## [EXERCISE BRIEF]
Search the material below for the string "total" and copy each line where it appears.

## [MATERIAL FOR THIS TASK]
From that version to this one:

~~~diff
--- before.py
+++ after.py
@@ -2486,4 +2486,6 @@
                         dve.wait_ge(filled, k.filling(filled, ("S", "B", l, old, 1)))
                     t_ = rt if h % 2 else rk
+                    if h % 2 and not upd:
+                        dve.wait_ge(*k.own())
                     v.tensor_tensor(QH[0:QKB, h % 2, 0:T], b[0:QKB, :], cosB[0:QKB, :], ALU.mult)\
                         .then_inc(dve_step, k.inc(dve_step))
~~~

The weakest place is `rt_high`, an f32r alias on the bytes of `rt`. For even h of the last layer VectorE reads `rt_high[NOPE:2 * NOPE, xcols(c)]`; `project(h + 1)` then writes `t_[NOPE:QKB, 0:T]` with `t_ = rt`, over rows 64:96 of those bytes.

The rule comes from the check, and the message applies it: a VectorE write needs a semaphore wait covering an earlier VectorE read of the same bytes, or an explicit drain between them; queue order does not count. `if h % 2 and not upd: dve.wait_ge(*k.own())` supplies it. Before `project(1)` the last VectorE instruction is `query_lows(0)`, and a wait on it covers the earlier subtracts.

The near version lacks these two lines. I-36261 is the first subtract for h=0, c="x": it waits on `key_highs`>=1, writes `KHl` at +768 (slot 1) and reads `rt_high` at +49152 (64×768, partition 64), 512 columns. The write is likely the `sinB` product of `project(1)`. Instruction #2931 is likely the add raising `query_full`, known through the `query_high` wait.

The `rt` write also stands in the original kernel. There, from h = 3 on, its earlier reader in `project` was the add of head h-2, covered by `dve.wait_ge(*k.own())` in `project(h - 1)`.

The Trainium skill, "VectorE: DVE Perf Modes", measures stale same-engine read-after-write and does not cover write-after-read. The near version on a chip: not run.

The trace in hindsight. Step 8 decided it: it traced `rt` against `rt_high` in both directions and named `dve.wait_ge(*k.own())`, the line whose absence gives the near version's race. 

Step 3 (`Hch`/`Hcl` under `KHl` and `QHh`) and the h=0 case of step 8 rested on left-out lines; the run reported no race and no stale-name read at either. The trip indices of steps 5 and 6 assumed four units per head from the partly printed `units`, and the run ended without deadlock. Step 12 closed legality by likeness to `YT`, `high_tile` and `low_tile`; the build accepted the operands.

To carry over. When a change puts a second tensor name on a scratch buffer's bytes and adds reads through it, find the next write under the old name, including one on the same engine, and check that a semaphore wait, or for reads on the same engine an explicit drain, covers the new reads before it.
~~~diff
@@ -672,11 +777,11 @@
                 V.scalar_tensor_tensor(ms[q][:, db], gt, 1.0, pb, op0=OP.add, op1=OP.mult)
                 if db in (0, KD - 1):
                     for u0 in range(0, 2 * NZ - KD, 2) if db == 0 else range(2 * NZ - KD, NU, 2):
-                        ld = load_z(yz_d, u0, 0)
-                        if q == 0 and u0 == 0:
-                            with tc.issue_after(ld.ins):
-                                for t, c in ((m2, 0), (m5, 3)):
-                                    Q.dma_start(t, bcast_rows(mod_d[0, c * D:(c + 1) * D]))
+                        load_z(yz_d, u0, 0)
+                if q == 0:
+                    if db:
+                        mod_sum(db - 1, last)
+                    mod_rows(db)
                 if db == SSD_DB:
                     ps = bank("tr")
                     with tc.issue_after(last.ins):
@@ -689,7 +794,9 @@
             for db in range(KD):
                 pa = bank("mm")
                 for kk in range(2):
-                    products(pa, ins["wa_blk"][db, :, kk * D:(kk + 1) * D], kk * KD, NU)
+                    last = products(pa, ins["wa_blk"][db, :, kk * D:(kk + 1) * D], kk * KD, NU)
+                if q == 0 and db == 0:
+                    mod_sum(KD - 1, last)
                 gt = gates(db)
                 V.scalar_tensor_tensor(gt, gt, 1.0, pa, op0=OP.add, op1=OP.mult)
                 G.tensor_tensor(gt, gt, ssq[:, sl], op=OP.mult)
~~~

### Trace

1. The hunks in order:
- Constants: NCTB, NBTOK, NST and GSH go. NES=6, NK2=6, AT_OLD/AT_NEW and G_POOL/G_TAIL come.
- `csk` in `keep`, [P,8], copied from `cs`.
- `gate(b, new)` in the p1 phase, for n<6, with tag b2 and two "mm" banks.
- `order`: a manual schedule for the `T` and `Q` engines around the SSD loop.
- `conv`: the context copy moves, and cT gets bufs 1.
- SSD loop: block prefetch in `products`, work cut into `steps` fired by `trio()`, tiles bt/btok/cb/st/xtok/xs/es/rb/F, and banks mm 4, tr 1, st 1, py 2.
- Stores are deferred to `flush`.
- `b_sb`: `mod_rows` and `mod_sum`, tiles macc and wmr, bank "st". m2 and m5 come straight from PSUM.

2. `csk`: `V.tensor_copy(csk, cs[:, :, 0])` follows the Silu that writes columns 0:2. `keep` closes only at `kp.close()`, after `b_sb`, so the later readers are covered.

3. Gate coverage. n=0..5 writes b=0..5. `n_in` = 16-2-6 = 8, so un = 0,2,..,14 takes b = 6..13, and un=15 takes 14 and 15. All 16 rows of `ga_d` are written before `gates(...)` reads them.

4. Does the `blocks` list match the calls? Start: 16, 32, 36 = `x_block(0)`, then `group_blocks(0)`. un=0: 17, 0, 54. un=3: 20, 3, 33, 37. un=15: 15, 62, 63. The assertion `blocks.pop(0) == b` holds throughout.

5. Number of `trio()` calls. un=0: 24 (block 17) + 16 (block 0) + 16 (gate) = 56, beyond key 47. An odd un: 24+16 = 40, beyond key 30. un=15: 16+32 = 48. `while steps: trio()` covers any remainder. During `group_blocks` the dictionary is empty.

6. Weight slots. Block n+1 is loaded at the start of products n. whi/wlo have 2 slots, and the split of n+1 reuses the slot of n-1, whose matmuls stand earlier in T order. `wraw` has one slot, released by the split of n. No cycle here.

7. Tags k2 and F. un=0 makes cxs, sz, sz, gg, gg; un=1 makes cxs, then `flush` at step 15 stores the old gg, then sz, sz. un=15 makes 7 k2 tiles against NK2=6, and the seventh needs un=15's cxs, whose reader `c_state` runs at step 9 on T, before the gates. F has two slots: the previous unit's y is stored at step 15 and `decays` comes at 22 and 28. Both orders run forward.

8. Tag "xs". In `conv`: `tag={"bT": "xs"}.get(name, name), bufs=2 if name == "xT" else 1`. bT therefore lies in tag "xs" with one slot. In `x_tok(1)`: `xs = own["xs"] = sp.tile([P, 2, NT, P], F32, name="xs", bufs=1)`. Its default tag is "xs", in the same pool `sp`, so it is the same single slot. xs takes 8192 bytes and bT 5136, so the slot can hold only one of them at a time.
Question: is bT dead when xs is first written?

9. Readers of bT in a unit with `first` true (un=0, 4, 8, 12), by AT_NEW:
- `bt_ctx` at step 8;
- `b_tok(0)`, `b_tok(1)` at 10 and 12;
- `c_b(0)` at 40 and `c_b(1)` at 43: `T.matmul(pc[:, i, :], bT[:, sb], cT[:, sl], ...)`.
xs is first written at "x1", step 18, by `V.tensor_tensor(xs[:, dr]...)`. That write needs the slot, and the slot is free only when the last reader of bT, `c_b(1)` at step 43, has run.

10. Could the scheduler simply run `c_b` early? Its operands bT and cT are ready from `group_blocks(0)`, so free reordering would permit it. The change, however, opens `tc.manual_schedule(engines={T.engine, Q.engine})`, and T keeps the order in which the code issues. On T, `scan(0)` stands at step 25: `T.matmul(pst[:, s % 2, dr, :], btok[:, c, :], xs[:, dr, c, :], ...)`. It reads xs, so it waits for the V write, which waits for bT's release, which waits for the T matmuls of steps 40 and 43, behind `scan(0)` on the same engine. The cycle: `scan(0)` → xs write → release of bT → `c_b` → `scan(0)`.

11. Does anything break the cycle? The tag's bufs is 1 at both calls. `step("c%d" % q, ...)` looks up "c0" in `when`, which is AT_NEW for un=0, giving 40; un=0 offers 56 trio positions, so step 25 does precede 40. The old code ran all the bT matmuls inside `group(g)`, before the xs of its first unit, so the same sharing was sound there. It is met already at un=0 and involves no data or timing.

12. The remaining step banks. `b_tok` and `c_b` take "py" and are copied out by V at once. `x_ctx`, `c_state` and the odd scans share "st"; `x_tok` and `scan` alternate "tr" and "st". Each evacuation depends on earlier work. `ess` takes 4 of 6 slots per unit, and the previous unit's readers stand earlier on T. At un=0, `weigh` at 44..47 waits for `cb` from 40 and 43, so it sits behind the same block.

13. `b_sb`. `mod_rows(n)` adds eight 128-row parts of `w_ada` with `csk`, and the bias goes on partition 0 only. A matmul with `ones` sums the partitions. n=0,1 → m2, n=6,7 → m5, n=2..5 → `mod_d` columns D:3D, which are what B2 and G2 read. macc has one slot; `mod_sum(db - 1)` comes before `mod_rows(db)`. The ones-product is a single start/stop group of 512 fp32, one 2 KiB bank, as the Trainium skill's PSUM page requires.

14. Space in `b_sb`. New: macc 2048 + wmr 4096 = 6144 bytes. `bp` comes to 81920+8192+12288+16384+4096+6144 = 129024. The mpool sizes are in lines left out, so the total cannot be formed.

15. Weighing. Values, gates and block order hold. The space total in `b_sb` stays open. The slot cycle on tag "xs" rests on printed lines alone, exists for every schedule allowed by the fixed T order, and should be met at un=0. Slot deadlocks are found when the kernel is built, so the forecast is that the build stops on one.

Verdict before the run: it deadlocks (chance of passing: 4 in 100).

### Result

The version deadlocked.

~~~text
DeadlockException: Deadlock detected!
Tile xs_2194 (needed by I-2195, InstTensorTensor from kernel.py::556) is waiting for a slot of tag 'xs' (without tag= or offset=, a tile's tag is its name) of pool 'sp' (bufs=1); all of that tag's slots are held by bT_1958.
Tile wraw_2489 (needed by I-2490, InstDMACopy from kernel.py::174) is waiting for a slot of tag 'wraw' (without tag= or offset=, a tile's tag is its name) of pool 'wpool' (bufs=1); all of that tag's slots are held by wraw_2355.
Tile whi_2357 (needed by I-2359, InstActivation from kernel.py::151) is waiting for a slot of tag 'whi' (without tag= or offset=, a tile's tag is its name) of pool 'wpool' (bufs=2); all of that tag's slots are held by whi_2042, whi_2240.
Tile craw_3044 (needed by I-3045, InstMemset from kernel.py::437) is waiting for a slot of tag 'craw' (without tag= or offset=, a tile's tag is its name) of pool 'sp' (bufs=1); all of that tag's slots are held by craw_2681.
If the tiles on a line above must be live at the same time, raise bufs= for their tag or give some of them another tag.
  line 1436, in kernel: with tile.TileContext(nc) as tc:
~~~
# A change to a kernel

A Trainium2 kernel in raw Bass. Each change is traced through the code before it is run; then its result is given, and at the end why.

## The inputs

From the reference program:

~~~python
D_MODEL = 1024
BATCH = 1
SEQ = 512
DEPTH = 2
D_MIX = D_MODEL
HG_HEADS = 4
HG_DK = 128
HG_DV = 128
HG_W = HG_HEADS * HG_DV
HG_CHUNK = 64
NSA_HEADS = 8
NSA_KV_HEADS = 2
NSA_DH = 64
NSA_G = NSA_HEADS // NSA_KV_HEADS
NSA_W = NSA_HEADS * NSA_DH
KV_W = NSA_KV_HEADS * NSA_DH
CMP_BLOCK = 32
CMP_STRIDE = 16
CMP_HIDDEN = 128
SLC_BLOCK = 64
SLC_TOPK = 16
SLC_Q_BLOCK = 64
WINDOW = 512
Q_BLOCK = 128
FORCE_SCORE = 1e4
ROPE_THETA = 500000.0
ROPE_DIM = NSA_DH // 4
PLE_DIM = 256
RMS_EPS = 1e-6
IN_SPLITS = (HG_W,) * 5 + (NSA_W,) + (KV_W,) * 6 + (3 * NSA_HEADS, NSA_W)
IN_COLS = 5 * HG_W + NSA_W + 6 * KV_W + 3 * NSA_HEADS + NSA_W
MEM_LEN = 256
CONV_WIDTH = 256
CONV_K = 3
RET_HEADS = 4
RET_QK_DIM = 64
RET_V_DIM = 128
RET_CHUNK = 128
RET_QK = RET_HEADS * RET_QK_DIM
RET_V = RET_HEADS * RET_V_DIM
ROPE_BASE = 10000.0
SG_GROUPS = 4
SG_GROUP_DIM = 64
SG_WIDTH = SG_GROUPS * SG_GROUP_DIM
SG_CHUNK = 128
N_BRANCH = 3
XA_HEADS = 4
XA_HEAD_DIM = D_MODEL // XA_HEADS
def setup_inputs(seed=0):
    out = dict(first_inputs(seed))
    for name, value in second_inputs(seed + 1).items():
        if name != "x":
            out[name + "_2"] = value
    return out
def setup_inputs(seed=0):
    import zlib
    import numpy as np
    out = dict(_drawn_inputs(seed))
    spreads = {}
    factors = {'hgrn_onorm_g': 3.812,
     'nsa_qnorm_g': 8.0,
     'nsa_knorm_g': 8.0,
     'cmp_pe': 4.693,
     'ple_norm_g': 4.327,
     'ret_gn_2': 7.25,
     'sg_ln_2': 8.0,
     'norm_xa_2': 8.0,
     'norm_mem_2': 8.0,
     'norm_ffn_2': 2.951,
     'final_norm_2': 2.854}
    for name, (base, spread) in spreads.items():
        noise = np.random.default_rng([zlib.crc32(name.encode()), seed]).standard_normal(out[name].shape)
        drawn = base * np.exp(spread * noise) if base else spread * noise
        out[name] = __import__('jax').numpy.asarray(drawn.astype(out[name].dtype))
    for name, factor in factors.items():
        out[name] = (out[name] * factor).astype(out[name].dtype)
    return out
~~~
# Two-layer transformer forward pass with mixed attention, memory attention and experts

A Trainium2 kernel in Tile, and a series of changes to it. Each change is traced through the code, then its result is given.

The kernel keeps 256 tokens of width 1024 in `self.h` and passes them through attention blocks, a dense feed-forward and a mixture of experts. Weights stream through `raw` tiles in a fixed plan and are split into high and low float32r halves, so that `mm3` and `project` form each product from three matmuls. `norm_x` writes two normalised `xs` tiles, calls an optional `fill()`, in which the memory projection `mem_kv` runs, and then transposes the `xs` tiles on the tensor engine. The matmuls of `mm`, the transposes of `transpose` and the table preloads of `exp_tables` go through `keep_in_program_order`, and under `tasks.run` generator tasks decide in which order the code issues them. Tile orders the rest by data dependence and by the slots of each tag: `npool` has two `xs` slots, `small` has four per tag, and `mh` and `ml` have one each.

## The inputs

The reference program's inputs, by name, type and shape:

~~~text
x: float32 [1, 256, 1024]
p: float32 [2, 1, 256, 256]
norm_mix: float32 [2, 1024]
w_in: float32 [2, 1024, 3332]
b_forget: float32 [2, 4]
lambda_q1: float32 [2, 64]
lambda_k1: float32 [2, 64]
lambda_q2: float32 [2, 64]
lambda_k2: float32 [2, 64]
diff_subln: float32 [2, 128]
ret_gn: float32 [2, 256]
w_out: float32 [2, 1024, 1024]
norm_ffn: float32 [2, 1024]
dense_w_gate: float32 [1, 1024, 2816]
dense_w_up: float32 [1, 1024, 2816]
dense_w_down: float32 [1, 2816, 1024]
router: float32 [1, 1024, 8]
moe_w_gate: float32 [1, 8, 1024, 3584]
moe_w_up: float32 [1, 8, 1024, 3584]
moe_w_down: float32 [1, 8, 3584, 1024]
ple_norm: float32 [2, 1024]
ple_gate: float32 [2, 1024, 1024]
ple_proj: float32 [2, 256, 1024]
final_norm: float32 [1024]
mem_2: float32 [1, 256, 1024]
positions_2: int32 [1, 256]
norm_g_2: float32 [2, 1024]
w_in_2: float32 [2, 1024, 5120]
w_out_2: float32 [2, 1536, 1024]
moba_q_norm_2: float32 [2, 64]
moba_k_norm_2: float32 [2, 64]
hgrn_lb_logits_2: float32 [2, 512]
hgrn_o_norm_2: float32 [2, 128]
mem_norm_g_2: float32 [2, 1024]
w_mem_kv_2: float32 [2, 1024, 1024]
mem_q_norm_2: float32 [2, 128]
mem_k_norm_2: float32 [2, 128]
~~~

## [TASK SOLUTION]
14. Space in `b_sb`. New: macc 2048 + wmr 4096 = 6144 bytes. `bp` comes to 81920+8192+12288+16384+4096+6144 = 129024. The mpool sizes are in lines left out, so the total cannot be formed.
15. Weighing. Values, gates and block order hold. The space total in `b_sb` stays open. The slot cycle on tag "xs" rests on printed lines alone, exists for every schedule allowed by the fixed T order, and should be met at un=0. Slot deadlocks are found when the kernel is built, so the forecast is that the build stops on one.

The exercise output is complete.